=== Task details ===
Everything from the line that contains "12. Sync queue." to the end of the records below, both lines included, should be transcribed exactly and returned alone.
######
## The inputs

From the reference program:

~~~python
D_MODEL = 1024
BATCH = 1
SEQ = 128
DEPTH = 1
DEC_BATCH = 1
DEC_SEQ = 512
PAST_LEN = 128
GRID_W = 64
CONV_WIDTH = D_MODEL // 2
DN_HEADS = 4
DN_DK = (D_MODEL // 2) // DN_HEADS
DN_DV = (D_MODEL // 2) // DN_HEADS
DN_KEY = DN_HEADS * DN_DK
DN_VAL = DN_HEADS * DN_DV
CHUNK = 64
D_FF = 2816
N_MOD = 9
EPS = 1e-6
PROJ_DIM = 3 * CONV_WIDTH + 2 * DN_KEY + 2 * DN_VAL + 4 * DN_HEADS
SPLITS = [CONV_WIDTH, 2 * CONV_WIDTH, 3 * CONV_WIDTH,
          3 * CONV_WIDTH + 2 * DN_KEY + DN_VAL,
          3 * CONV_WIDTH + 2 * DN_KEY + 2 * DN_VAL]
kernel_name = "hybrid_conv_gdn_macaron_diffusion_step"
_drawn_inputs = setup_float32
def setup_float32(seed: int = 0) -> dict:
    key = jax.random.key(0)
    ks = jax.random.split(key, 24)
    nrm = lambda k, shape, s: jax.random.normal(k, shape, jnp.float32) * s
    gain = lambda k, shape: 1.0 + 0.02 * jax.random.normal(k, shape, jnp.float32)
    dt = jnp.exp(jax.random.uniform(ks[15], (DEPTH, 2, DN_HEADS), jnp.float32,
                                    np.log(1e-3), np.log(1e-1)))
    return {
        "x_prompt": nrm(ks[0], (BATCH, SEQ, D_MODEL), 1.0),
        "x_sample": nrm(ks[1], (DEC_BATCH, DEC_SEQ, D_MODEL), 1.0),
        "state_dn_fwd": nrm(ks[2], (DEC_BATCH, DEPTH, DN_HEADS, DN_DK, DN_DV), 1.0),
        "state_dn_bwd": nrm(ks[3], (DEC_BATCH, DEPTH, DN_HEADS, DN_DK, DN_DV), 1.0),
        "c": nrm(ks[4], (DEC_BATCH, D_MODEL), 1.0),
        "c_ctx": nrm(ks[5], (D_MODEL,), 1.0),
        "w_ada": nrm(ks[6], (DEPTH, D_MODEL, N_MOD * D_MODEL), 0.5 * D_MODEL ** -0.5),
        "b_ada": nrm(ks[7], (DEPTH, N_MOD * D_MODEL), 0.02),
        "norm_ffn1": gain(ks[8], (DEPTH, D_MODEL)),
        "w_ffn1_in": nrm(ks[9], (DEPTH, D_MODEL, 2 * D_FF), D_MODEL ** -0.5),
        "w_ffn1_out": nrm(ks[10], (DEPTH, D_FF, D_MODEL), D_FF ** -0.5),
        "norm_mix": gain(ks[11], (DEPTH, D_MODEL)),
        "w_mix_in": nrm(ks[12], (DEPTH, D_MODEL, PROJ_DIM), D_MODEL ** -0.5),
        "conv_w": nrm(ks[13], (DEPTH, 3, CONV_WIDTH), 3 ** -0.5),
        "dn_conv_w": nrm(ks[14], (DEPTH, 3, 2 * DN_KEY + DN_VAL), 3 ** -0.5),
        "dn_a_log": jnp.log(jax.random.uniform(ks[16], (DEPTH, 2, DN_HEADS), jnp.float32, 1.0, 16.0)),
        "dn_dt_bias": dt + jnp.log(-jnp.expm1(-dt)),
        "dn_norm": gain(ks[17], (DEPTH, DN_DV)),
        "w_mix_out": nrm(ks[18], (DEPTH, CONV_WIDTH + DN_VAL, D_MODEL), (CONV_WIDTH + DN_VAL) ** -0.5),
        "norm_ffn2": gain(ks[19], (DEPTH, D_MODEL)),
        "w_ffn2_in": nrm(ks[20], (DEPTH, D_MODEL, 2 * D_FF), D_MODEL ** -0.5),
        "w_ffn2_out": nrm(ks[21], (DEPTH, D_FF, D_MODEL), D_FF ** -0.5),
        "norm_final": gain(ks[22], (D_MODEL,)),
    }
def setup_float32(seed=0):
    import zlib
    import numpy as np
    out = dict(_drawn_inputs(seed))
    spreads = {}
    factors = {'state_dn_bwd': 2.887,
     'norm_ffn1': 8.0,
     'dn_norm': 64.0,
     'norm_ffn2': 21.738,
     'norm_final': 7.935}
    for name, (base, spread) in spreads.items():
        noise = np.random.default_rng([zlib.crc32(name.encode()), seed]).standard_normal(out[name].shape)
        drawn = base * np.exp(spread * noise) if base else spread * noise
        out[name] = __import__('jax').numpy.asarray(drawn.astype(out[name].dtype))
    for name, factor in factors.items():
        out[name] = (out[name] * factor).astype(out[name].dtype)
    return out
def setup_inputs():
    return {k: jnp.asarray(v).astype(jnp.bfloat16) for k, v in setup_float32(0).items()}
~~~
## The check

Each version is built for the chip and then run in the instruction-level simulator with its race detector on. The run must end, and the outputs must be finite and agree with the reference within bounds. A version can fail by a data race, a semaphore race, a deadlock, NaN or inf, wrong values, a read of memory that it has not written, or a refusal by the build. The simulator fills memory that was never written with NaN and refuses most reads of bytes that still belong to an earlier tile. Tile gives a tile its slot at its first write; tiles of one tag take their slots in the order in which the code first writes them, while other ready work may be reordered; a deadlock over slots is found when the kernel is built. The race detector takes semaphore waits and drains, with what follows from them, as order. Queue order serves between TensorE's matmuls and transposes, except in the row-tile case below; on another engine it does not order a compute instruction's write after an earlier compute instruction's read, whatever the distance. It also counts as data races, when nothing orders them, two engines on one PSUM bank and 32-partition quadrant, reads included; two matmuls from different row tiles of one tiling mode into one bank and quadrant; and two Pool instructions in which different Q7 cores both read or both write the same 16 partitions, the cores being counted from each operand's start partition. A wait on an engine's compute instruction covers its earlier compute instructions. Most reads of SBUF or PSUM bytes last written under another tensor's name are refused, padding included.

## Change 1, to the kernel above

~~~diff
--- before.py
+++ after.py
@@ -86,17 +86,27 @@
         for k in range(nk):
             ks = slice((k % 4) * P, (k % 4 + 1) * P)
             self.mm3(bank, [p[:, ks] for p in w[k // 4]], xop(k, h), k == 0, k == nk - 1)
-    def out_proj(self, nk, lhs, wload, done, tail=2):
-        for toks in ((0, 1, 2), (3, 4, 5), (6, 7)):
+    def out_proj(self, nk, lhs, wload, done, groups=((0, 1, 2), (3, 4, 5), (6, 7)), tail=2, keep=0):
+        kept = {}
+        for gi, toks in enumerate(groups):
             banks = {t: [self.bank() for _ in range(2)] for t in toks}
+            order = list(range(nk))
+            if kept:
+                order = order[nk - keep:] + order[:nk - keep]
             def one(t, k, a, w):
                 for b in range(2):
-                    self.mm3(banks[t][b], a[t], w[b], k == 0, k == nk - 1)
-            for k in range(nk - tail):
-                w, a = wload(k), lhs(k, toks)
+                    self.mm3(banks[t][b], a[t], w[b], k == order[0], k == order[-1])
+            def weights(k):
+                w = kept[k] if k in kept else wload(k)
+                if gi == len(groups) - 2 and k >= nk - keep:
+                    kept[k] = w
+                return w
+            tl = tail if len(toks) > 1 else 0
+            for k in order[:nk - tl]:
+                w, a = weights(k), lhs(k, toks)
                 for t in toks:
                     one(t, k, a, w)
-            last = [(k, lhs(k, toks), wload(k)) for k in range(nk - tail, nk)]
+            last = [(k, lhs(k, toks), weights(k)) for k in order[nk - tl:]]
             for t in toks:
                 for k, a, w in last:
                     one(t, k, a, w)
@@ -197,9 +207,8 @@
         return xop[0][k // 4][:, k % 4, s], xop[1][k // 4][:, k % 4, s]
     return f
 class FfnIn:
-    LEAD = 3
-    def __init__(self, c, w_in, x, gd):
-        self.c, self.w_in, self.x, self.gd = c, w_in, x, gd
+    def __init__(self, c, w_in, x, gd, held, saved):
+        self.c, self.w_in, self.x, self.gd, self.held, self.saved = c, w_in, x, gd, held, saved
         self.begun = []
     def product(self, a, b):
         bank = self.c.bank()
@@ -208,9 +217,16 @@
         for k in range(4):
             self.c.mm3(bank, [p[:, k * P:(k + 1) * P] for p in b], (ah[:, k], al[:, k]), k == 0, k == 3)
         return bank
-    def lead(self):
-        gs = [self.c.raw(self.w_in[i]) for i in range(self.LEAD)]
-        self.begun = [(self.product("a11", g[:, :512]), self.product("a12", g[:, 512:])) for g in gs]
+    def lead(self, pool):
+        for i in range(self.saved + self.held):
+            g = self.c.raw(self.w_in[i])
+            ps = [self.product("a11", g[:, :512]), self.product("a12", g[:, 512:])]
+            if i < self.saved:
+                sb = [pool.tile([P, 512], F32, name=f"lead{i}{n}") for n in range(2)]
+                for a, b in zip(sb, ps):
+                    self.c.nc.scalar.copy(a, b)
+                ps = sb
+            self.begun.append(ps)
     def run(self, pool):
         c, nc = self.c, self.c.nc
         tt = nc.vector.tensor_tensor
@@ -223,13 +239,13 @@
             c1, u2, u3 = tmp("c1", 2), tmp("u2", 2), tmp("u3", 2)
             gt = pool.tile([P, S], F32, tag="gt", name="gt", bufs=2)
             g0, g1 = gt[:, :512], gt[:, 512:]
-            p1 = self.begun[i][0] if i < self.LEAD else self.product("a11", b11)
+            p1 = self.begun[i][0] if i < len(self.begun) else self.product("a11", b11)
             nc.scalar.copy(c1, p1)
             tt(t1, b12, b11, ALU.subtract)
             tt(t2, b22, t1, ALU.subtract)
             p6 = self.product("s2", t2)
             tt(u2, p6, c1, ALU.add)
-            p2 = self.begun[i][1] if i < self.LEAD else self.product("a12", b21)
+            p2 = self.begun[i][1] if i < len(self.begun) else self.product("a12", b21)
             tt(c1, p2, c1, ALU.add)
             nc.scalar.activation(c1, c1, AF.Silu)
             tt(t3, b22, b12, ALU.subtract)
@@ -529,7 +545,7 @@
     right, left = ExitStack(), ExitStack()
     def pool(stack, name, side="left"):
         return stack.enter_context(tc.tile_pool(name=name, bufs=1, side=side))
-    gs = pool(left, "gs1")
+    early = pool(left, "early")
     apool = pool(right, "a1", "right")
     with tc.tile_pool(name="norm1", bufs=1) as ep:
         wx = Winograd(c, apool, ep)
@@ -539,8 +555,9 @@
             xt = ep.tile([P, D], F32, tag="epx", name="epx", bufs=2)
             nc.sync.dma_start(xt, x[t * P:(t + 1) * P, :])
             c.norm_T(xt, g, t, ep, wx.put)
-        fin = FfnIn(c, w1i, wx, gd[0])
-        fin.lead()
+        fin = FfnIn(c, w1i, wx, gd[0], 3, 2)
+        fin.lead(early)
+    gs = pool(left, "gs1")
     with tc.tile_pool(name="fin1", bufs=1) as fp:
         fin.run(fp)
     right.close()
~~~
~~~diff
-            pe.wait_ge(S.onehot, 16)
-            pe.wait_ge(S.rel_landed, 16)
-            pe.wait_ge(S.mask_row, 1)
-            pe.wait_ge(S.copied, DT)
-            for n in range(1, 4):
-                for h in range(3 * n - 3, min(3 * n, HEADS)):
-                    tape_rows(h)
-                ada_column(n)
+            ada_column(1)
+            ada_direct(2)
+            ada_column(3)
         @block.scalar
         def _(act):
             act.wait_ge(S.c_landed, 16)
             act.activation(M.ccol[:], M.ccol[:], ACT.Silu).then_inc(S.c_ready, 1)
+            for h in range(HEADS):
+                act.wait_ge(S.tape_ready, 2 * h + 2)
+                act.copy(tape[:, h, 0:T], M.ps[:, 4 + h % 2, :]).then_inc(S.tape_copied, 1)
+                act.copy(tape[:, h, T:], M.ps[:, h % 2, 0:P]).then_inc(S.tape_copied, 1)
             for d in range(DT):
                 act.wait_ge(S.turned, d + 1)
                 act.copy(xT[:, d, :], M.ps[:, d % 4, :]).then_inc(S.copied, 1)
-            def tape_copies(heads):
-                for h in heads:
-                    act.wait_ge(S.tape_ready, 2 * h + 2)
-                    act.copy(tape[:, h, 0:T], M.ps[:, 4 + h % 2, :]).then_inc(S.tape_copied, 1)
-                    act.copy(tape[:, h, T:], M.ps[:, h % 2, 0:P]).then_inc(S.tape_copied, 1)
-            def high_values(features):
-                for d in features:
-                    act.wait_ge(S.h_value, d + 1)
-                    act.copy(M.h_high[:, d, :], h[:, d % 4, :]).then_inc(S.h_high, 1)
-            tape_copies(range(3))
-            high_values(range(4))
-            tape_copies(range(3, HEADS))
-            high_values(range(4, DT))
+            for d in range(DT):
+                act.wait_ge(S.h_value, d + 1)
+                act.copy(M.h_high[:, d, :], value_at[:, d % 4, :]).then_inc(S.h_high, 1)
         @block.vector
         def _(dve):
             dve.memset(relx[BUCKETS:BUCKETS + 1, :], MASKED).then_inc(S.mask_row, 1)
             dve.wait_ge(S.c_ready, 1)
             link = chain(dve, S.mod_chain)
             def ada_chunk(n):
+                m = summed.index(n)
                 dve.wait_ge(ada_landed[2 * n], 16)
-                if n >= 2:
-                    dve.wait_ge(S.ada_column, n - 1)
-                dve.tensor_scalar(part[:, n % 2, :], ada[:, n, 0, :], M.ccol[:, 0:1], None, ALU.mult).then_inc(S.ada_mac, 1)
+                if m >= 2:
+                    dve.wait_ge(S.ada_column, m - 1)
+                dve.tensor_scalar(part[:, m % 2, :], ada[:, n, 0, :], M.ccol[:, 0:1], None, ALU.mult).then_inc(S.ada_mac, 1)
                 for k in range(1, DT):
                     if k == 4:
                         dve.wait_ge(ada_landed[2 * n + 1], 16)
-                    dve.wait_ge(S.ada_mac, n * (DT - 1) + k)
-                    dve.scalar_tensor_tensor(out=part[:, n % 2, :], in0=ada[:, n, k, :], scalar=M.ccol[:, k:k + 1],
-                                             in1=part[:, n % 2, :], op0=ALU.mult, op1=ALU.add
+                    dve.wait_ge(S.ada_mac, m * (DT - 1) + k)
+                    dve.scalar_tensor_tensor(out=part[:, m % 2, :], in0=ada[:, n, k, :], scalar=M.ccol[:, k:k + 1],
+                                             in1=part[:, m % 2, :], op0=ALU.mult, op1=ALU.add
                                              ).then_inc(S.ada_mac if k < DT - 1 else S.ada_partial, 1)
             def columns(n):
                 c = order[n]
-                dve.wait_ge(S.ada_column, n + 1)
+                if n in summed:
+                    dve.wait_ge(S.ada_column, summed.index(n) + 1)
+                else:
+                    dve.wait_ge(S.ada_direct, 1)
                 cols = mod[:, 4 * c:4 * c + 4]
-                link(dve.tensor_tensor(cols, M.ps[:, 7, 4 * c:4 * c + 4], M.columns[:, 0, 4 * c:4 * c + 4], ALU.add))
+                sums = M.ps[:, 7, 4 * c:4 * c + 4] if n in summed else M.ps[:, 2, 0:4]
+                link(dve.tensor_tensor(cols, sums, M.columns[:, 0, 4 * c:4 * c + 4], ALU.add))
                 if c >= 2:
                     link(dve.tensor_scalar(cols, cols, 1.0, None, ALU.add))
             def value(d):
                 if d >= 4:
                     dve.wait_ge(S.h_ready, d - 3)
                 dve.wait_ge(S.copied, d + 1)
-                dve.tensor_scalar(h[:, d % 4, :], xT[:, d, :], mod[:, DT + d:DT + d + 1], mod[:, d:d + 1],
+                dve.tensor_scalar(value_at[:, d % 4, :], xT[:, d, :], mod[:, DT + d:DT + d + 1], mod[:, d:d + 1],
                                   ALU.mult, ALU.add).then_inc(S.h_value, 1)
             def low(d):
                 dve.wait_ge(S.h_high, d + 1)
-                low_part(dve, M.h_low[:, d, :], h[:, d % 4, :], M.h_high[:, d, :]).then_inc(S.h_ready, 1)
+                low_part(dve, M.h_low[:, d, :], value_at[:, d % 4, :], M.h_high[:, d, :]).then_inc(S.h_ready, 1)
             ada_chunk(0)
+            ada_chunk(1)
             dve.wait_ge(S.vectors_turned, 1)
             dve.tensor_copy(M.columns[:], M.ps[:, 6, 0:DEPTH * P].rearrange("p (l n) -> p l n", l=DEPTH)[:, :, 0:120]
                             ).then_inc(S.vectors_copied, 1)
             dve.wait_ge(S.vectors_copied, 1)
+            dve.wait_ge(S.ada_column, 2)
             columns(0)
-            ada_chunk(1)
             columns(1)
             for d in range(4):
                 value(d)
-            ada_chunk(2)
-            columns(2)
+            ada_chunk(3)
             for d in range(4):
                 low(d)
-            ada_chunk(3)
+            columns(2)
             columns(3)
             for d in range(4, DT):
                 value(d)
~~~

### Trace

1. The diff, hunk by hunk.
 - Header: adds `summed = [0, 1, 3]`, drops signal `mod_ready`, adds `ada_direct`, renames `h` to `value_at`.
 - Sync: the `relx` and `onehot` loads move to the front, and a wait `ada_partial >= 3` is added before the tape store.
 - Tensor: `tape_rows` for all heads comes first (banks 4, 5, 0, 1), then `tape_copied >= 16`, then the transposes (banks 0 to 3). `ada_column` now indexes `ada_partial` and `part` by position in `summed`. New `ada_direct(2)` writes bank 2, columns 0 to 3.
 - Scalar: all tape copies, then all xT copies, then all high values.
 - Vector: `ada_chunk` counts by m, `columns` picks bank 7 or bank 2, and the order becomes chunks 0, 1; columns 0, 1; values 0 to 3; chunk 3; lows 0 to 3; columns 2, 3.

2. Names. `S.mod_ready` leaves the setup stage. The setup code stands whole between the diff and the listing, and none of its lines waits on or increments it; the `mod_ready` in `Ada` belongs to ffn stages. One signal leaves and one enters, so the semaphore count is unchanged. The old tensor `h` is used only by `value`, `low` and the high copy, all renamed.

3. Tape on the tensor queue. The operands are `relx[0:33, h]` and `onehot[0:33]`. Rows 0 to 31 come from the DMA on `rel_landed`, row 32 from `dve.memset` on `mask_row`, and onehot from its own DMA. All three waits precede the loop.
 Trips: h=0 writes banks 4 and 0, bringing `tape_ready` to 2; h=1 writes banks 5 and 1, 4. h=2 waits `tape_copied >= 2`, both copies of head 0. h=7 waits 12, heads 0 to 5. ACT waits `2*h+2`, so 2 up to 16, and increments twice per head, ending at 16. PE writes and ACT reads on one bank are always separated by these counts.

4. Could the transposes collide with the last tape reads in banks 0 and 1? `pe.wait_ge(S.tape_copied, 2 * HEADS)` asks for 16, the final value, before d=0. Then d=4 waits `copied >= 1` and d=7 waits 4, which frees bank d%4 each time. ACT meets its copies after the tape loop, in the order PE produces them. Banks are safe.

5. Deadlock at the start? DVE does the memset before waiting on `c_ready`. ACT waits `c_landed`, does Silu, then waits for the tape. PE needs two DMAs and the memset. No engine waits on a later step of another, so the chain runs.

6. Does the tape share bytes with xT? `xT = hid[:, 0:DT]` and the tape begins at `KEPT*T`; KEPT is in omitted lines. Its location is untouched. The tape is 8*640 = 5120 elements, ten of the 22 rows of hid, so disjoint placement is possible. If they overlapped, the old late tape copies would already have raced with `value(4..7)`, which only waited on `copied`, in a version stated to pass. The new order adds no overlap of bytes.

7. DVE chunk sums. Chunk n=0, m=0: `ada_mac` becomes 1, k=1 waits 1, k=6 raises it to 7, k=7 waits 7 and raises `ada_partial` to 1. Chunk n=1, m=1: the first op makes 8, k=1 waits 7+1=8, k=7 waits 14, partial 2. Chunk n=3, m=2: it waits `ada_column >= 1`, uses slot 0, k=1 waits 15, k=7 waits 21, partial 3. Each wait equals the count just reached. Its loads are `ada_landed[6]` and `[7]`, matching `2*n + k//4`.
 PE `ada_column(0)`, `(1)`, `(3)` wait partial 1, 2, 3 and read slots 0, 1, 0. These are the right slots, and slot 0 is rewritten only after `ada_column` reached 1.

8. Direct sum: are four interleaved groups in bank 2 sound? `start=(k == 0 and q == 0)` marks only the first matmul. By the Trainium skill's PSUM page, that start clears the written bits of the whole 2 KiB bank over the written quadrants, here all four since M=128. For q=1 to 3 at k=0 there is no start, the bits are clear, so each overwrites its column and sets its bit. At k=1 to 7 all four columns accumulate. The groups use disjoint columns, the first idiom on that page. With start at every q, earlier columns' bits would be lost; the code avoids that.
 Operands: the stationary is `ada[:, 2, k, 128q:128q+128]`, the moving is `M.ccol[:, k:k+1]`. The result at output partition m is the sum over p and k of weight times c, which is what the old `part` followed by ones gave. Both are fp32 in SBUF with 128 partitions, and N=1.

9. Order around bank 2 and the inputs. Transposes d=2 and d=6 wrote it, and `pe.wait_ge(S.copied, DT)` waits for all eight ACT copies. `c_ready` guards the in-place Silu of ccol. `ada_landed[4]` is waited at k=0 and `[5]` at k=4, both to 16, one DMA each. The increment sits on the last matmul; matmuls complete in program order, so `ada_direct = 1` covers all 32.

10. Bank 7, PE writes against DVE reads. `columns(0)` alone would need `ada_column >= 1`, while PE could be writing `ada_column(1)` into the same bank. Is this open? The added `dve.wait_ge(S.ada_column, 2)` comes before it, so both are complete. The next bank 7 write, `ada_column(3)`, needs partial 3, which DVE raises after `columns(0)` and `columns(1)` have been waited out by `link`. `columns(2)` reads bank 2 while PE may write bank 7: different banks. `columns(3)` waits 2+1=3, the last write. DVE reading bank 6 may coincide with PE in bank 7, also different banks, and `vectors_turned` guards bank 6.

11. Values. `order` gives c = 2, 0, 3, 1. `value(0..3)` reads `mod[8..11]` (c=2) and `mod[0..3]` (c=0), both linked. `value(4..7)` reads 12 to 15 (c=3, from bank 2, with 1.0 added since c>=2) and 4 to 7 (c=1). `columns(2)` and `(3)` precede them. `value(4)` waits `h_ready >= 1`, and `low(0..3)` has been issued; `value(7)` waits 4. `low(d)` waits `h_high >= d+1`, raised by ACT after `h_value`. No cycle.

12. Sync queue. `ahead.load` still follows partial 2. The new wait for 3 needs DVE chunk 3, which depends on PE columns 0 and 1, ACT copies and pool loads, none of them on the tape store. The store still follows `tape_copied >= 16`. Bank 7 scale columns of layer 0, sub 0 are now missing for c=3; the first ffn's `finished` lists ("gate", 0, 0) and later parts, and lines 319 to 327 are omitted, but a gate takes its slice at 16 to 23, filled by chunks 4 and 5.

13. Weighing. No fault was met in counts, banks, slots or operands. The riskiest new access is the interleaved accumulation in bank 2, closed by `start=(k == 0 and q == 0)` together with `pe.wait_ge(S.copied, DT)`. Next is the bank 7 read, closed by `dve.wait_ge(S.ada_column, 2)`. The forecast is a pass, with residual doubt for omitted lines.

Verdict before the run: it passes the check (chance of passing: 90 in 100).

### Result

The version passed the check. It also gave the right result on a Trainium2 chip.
######
=== Solution for this exercise ===
12. Sync queue. `ahead.load` still follows partial 2. The new wait for 3 needs DVE chunk 3, which depends on PE columns 0 and 1, ACT copies and pool loads, none of them on the tape store. The store still follows `tape_copied >= 16`. Bank 7 scale columns of layer 0, sub 0 are now missing for c=3; the first ffn's `finished` lists ("gate", 0, 0) and later parts, and lines 319 to 327 are omitted, but a gate takes its slice at 16 to 23, filled by chunks 4 and 5.

13. Weighing. No fault was met in counts, banks, slots or operands. The riskiest new access is the interleaved accumulation in bank 2, closed by `start=(k == 0 and q == 0)` together with `pe.wait_ge(S.copied, DT)`. Next is the bank 7 read, closed by `dve.wait_ge(S.ada_column, 2)`. The forecast is a pass, with residual doubt for omitted lines.

Verdict before the run: it passes the check (chance of passing: 90 in 100).

### Result

The version passed the check. It also gave the right result on a Trainium2 chip.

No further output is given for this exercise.